• **PROBLEM TO SOLVE**
Once you reach the line containing "Tile up010b_2833 (needed" in the entries below, write out that line and each one after it down to the line containing "line 1213, in", exactly and with nothing added.

--------

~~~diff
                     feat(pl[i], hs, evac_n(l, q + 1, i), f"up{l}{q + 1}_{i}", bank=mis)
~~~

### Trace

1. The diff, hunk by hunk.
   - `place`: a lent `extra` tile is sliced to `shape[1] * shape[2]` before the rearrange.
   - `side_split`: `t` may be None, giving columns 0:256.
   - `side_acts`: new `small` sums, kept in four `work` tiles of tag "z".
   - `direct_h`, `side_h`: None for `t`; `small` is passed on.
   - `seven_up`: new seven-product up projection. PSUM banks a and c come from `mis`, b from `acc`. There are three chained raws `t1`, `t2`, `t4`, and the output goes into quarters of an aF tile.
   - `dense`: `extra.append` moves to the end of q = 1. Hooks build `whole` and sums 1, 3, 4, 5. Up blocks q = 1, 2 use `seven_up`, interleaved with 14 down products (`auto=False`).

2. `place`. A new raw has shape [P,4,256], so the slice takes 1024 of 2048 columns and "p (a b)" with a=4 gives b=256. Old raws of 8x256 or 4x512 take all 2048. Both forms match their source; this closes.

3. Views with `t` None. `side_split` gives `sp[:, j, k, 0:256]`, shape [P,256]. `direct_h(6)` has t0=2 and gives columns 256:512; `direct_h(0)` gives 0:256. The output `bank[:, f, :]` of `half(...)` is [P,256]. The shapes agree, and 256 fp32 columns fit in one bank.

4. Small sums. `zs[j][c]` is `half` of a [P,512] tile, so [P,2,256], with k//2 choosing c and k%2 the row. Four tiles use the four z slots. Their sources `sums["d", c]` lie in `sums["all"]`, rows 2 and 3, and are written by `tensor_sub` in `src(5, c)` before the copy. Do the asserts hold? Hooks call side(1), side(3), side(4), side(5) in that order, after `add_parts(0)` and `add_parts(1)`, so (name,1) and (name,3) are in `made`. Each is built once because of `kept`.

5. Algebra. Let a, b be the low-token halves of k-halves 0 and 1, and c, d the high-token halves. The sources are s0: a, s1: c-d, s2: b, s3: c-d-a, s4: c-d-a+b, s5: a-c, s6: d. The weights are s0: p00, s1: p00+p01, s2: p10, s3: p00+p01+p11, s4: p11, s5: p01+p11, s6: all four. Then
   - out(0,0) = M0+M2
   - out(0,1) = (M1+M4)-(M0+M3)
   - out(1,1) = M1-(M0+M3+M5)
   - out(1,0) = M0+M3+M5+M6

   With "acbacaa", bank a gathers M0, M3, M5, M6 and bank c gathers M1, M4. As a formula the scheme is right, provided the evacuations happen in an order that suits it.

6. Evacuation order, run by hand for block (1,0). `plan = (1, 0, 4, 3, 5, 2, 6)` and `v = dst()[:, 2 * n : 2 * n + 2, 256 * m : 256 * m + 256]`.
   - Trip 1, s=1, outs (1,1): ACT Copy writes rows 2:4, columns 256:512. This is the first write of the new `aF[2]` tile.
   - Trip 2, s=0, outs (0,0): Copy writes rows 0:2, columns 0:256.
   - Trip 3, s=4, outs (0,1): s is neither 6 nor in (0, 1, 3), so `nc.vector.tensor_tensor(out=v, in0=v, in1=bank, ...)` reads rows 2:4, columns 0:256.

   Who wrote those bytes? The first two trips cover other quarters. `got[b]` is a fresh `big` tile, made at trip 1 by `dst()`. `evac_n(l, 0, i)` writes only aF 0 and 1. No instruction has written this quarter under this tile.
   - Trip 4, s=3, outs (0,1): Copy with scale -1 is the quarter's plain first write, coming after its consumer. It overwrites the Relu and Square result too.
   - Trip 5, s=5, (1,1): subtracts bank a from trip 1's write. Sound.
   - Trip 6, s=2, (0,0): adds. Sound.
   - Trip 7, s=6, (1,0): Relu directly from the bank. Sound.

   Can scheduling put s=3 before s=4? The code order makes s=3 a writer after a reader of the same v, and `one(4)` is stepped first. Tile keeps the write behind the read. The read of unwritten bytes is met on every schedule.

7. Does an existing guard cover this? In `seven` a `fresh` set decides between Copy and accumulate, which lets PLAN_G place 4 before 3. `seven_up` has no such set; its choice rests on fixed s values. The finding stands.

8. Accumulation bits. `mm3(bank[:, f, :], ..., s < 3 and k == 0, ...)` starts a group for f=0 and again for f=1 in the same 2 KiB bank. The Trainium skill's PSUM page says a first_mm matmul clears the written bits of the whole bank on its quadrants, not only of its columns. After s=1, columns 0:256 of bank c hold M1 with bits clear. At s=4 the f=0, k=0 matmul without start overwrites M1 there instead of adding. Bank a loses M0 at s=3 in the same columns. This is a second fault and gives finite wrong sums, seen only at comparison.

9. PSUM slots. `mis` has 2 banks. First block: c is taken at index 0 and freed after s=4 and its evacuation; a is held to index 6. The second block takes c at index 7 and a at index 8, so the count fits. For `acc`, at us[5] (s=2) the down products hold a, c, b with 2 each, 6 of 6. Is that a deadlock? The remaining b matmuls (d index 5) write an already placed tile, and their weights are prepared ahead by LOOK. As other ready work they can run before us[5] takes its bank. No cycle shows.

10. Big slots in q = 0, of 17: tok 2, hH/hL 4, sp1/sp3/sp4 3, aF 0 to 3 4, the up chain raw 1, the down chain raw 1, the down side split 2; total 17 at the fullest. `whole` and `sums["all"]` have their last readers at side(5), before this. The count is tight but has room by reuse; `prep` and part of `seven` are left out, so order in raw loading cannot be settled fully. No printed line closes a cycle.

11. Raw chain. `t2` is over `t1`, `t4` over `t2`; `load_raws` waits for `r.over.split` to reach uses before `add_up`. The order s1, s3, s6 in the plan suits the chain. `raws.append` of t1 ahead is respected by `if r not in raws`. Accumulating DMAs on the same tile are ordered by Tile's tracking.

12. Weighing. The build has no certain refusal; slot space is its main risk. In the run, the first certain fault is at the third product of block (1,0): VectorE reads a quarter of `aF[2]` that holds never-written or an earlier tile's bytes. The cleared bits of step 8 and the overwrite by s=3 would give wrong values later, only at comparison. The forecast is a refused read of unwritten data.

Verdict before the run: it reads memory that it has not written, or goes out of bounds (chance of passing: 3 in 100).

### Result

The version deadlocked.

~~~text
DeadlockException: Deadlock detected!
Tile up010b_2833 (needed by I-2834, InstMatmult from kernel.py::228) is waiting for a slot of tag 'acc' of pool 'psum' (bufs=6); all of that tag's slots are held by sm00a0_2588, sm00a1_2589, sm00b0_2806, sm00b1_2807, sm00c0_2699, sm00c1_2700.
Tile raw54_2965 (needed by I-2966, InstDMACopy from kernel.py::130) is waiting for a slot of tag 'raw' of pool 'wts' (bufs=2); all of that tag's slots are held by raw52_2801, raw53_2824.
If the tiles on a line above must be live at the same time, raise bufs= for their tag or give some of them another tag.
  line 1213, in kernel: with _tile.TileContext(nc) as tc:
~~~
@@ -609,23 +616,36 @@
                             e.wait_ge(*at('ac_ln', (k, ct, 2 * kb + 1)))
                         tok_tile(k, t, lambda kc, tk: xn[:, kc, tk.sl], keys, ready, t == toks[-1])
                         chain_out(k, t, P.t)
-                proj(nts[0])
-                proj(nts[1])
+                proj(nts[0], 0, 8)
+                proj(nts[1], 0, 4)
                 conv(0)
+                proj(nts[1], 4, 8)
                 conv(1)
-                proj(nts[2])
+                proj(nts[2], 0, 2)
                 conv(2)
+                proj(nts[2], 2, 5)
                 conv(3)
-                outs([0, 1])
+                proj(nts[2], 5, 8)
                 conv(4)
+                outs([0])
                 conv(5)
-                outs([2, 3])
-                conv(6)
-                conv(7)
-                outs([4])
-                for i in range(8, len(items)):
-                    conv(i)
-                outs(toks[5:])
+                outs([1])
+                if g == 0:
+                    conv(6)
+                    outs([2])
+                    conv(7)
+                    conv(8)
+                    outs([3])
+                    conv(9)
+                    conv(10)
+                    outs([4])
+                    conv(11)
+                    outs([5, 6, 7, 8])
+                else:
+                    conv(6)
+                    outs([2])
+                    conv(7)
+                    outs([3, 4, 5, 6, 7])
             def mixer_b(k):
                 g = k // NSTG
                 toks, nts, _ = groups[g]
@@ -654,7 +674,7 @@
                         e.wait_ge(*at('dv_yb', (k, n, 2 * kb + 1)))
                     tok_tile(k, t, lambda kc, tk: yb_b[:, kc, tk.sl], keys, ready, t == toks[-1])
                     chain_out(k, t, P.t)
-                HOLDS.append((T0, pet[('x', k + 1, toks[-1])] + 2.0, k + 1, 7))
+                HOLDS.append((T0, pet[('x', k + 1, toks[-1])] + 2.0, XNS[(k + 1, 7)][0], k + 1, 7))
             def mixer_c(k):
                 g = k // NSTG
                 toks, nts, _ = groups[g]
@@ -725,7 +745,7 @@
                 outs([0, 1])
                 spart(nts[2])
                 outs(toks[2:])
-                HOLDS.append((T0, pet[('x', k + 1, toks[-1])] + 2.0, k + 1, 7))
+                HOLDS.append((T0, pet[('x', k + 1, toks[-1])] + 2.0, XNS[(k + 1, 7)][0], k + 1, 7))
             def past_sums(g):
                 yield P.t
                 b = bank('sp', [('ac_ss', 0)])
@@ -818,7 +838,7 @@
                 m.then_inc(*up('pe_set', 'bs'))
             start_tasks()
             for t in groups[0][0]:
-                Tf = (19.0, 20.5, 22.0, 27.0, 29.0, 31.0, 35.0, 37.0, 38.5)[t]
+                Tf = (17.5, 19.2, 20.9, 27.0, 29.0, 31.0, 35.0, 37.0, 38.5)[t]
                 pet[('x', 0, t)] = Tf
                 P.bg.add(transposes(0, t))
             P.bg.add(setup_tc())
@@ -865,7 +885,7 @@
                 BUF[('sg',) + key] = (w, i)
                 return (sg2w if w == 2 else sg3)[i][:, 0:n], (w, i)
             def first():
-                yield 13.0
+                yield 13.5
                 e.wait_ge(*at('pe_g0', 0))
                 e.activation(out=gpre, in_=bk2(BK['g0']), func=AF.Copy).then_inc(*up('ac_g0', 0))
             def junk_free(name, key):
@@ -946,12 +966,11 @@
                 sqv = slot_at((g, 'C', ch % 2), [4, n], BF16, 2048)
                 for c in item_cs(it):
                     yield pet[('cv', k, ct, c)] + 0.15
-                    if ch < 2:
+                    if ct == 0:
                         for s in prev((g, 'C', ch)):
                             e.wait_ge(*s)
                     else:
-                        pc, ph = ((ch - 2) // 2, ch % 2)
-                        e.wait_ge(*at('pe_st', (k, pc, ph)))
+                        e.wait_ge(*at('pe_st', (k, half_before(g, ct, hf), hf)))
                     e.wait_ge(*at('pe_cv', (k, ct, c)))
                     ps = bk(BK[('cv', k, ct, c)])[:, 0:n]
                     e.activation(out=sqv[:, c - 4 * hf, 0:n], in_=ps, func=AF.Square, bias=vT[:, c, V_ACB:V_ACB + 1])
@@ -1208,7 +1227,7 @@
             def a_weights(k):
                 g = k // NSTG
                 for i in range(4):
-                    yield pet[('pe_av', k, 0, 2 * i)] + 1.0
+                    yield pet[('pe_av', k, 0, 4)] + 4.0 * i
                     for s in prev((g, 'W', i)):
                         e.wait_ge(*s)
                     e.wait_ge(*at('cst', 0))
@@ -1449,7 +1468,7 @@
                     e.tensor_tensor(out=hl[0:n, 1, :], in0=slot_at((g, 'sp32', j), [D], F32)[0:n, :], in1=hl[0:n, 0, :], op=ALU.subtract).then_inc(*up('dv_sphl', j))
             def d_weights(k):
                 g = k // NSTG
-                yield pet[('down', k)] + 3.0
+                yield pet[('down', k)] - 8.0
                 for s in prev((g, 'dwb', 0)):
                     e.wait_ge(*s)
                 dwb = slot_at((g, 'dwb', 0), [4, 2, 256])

--------

• **OUTPUT FOR THIS EXERCISE**
Tile up010b_2833 (needed by I-2834, InstMatmult from kernel.py::228) is waiting for a slot of tag 'acc' of pool 'psum' (bufs=6); all of that tag's slots are held by sm00a0_2588, sm00a1_2589, sm00b0_2806, sm00b1_2807, sm00c0_2699, sm00c1_2700.
Tile raw54_2965 (needed by I-2966, InstDMACopy from kernel.py::130) is waiting for a slot of tag 'raw' of pool 'wts' (bufs=2); all of that tag's slots are held by raw52_2801, raw53_2824.
If the tiles on a line above must be live at the same time, raise bufs= for their tag or give some of them another tag.
  line 1213, in kernel: with _tile.TileContext(nc) as tc:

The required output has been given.